**GOAL OF THE EXERCISE:** Using the data that follows, give the number of lines where the string "removed" occurs, and nothing else.

**DATA SECTION:**

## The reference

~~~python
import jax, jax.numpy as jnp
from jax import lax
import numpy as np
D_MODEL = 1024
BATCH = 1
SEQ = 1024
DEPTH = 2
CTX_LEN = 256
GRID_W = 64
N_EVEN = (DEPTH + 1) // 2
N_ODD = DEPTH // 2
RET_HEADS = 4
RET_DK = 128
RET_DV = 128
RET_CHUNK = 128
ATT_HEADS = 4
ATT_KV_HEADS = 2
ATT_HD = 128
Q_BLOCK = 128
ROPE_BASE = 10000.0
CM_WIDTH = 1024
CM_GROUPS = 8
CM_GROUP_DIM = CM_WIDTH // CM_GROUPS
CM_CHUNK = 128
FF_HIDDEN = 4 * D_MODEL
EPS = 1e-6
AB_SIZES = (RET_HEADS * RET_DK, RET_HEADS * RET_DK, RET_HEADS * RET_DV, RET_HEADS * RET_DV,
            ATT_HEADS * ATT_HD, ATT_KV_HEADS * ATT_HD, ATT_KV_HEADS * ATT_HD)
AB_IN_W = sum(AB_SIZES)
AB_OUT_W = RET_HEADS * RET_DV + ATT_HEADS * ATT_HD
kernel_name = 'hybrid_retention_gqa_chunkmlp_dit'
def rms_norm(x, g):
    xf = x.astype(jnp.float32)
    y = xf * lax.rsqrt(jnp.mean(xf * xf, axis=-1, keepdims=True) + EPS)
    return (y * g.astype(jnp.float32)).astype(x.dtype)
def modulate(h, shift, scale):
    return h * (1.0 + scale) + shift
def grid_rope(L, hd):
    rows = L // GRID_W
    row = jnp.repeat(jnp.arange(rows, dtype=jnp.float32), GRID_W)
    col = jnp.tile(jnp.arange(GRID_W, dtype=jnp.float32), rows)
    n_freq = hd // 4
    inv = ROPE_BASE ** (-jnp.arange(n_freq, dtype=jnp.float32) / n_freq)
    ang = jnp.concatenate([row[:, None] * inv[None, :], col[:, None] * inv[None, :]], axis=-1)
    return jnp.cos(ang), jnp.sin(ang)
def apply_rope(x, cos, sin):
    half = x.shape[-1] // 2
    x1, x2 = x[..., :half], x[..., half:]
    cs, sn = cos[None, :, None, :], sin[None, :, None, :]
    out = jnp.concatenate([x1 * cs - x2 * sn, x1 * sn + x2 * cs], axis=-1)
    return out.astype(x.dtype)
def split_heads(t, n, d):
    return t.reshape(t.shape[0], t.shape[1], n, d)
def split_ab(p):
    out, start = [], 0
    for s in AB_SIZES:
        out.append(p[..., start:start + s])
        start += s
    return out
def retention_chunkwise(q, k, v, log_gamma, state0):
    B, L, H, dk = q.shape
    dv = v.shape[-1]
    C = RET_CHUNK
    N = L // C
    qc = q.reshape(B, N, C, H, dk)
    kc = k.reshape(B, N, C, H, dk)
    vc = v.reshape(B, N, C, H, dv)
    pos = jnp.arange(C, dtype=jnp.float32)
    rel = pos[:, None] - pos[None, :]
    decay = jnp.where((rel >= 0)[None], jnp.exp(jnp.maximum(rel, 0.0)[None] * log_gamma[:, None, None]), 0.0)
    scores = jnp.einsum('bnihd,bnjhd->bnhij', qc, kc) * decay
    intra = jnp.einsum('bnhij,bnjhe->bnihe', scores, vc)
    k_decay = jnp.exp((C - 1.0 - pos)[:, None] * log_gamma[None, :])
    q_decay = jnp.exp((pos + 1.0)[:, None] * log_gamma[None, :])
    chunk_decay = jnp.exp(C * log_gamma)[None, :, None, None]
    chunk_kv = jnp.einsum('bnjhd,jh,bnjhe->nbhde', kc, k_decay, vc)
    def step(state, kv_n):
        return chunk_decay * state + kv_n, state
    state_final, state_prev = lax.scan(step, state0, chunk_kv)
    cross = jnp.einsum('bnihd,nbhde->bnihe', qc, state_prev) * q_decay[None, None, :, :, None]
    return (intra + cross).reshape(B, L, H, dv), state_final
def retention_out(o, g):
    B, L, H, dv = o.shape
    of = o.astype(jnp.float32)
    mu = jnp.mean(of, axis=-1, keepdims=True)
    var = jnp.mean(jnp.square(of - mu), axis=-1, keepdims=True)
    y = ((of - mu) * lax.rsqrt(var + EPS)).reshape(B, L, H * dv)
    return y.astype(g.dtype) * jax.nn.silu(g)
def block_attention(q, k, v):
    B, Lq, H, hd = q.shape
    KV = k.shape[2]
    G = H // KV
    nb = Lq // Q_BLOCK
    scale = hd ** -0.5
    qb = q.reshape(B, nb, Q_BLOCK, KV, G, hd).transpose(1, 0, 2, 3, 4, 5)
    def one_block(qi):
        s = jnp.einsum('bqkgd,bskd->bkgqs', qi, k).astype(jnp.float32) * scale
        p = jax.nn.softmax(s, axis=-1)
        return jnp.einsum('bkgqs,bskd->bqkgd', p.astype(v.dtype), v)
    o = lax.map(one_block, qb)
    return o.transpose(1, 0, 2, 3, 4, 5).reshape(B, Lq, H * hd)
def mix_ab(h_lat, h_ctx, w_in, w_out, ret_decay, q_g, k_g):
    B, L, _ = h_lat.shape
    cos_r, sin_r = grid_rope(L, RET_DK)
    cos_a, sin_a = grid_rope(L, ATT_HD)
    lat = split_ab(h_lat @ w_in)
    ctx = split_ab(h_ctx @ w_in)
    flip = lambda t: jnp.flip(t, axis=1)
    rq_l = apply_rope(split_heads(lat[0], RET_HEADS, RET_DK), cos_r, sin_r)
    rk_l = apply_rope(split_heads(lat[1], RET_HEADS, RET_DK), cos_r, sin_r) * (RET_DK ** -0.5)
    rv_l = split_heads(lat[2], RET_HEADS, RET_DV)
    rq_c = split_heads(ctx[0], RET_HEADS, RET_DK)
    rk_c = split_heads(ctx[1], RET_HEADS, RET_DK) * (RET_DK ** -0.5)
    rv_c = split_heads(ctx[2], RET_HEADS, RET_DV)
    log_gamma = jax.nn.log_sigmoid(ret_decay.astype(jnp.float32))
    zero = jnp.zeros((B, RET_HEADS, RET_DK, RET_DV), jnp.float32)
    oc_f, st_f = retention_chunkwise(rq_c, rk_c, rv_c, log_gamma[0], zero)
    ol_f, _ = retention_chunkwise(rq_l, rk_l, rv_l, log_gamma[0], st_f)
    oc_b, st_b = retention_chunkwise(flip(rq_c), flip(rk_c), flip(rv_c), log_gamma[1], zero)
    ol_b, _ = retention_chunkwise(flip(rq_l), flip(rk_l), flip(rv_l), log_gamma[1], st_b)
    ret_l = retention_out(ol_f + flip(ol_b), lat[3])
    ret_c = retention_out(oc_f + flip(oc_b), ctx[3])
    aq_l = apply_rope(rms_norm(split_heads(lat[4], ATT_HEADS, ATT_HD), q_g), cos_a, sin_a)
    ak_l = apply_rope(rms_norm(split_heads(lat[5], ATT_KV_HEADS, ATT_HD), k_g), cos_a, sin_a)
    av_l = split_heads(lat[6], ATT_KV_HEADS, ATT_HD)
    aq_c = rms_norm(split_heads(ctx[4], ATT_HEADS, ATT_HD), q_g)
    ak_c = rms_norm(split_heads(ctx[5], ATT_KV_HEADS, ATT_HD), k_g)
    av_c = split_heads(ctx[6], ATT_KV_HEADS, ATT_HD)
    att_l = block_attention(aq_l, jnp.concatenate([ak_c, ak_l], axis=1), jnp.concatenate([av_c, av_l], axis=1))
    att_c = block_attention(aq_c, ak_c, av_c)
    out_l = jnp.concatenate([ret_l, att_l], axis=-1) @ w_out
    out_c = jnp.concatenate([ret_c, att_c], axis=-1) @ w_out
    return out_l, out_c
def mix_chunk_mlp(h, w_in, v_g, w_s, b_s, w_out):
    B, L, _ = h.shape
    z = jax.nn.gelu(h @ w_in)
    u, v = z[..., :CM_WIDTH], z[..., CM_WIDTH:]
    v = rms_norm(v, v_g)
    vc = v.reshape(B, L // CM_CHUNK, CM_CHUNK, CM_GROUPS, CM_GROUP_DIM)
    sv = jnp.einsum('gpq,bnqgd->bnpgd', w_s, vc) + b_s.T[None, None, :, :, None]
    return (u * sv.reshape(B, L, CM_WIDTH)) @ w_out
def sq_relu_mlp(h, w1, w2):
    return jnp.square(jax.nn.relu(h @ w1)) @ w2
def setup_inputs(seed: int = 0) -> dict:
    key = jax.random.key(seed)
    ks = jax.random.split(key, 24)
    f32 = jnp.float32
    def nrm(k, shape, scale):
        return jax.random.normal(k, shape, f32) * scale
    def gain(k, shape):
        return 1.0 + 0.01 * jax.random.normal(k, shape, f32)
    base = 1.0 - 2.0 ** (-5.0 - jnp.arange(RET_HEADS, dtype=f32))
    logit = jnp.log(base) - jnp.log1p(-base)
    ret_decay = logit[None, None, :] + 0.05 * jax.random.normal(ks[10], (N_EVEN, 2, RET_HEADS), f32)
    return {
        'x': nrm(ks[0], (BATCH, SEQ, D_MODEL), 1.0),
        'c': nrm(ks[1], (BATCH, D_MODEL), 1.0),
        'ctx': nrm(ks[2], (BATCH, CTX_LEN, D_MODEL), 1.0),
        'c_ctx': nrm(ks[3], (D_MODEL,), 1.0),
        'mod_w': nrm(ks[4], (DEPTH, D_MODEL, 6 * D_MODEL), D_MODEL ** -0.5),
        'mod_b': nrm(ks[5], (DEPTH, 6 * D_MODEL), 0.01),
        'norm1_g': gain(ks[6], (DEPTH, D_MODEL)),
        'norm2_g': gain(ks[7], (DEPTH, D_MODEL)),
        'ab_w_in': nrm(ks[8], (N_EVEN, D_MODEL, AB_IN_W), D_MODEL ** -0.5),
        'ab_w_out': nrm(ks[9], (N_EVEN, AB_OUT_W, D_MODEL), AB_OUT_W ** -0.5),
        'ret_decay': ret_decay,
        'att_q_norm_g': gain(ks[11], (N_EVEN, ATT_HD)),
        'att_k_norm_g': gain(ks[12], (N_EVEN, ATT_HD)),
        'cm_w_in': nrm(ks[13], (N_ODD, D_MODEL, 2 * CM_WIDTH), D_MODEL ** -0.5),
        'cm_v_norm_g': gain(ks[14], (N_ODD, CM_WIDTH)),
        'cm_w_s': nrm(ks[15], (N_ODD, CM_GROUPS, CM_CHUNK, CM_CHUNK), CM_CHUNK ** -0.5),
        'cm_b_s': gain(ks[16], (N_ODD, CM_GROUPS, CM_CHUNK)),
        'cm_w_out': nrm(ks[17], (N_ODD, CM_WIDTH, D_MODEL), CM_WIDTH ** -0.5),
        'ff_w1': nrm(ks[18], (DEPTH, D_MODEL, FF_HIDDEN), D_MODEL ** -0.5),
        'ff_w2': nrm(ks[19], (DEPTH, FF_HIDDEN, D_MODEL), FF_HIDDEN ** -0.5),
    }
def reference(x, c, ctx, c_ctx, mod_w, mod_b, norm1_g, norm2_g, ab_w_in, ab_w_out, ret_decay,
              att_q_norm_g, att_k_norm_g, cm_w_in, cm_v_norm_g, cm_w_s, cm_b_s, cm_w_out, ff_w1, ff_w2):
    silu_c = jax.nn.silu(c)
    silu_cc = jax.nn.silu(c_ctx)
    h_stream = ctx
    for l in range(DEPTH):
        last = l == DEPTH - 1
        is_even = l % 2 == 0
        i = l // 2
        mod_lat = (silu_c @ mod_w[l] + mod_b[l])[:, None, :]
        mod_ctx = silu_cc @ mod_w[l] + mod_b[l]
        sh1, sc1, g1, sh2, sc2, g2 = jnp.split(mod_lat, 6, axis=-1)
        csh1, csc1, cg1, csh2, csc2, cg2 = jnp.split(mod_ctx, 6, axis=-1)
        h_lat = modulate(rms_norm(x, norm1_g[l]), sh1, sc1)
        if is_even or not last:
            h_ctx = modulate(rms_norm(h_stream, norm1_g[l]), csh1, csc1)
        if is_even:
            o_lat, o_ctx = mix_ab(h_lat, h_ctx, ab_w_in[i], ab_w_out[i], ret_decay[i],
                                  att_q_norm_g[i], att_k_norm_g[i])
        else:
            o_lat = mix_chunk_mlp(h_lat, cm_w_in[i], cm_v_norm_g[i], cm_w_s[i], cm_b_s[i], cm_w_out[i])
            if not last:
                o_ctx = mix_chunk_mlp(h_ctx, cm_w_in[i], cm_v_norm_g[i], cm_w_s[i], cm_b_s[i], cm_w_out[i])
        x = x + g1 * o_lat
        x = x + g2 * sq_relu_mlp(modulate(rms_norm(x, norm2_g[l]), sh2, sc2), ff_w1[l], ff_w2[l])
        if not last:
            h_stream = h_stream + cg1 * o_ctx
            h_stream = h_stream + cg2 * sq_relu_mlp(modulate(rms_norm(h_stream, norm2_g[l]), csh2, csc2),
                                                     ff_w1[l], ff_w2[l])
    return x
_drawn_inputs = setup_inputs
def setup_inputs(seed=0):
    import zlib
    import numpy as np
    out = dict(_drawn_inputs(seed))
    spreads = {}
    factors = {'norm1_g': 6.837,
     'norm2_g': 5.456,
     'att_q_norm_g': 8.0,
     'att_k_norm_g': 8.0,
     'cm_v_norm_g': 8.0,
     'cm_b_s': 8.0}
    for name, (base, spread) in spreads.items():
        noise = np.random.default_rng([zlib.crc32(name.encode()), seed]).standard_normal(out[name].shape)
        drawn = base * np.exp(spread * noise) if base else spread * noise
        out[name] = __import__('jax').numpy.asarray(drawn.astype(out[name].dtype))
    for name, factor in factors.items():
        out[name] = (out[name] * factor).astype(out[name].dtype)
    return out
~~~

==

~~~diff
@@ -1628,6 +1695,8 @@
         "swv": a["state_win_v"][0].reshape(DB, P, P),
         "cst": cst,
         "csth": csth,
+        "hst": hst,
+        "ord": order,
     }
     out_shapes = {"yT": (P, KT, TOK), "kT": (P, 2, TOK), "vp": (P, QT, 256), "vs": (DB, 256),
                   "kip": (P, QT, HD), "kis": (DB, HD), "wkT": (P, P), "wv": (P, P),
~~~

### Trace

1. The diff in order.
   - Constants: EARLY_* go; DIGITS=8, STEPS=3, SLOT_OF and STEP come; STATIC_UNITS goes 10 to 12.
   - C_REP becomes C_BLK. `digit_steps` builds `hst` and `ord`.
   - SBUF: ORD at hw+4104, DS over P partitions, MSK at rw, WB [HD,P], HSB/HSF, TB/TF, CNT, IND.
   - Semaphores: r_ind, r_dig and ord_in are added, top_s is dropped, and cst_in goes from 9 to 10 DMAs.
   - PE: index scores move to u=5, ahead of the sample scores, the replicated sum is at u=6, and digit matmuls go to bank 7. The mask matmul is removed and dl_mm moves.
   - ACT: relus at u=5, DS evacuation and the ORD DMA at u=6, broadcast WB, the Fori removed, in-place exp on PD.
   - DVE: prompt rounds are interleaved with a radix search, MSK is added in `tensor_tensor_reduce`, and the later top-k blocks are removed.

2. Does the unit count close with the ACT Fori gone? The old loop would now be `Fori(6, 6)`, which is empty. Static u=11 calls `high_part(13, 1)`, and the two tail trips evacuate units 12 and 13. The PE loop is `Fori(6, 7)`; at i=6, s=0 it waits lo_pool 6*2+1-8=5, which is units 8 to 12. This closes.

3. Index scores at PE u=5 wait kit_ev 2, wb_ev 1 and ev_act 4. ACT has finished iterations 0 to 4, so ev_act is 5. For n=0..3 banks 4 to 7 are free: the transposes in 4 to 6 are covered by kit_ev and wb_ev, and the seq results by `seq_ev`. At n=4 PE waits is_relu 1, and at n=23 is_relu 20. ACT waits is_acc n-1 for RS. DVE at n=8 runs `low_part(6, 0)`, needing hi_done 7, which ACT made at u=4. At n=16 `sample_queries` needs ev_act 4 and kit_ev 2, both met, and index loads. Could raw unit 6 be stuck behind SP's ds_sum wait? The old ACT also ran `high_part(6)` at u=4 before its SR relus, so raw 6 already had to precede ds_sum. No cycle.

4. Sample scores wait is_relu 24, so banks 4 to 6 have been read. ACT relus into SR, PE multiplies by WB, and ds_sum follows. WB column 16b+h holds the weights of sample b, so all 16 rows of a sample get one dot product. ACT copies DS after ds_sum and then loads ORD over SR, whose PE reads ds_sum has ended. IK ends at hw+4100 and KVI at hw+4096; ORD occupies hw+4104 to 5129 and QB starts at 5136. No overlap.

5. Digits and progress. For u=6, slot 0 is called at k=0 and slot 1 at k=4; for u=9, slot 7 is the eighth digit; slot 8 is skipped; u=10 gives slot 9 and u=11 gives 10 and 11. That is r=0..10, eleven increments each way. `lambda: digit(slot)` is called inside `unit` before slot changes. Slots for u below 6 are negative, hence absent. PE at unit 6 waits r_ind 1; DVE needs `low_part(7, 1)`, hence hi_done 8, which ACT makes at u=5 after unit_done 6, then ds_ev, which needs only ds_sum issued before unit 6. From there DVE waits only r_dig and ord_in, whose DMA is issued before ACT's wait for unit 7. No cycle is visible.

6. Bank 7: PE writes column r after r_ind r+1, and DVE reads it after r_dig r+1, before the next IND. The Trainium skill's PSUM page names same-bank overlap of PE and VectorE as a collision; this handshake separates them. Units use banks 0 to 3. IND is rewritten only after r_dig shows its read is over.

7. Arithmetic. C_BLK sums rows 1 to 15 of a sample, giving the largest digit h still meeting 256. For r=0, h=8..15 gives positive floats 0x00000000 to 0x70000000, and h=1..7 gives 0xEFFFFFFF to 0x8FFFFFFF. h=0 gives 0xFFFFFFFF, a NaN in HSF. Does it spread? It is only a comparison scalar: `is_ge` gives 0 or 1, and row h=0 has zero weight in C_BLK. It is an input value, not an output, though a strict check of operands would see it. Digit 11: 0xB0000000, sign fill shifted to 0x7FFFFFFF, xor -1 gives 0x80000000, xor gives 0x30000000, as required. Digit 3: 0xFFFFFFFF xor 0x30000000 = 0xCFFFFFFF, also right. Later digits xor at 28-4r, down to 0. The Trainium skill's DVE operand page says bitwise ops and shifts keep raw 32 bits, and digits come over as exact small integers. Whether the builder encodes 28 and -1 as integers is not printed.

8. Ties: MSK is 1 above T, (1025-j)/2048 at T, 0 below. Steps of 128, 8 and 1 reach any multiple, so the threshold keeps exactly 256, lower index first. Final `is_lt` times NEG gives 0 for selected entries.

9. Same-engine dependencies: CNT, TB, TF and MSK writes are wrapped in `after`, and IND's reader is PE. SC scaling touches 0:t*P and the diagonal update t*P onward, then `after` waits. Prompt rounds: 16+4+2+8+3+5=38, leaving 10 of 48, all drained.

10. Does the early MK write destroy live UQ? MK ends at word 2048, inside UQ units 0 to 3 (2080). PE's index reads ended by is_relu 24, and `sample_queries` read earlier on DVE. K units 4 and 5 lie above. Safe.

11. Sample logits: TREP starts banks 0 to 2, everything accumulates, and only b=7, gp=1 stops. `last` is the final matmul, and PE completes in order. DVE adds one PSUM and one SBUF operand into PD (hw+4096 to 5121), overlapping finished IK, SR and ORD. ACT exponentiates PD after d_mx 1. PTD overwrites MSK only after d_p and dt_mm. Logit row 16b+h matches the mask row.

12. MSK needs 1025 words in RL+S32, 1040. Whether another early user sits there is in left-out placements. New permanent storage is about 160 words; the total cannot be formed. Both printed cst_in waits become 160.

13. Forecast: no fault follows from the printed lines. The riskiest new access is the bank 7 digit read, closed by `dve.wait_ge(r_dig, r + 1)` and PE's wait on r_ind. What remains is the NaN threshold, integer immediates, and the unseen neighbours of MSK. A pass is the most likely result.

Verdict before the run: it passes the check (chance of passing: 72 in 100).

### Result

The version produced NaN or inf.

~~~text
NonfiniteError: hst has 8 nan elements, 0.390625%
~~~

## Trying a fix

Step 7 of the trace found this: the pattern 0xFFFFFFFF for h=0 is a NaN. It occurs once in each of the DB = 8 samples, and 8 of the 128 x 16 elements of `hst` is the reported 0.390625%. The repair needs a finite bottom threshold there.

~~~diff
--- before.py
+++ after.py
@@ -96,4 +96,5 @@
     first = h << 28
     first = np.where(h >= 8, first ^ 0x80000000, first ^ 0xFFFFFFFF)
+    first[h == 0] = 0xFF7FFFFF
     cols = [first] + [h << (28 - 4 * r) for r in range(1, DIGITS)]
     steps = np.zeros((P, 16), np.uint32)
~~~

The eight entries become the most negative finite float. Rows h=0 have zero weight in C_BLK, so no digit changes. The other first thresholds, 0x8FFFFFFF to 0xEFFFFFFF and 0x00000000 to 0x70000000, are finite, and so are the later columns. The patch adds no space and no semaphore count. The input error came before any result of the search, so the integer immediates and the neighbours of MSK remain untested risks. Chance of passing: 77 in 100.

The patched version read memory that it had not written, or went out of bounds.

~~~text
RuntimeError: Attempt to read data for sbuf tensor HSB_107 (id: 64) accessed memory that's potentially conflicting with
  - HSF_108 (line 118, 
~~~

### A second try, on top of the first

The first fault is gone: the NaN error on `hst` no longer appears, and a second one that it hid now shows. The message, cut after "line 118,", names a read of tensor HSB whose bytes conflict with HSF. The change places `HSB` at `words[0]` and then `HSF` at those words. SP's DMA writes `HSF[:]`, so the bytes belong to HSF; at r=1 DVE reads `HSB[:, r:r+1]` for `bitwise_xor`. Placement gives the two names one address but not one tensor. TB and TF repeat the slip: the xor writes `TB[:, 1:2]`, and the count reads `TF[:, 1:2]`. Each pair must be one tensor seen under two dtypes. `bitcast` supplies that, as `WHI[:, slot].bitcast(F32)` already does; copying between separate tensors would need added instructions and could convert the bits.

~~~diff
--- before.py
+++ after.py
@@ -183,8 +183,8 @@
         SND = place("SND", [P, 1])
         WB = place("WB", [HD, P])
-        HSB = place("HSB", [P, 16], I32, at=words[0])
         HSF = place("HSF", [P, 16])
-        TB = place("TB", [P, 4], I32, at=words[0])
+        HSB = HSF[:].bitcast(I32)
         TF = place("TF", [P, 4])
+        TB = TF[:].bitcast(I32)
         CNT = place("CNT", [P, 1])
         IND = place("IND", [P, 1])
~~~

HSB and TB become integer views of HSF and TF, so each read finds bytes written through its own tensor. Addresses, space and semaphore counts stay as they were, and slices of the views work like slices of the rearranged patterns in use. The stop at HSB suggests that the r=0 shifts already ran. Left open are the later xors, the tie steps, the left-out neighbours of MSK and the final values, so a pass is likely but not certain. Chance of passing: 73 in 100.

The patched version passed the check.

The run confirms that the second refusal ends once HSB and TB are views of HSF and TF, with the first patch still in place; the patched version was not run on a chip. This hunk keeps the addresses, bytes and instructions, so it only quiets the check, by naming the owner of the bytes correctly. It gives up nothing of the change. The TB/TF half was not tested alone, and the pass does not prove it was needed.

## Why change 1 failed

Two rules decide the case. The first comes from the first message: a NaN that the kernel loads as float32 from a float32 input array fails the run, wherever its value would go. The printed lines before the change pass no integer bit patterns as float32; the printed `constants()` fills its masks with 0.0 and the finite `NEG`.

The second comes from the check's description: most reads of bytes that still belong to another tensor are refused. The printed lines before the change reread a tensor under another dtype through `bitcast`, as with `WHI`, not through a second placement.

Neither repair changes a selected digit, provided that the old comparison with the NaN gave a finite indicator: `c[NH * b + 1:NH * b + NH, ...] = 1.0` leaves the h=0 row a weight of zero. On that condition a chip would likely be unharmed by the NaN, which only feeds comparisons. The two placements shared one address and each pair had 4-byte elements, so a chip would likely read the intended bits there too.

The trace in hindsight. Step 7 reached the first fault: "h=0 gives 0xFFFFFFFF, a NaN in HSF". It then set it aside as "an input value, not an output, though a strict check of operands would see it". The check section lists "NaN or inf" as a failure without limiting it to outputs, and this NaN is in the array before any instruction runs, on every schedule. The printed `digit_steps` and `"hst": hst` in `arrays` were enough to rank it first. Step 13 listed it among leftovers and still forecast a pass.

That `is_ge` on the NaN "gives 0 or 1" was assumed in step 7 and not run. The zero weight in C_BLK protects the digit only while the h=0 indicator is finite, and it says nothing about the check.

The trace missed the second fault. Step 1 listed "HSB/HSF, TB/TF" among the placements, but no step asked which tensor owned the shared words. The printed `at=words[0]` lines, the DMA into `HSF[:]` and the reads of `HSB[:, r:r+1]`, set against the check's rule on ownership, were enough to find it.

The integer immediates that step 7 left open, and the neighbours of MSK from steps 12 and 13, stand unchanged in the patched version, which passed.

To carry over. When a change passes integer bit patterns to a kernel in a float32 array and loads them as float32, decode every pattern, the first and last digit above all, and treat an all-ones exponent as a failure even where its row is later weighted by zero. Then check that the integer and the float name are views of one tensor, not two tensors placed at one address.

**ANSWER BOX:** 3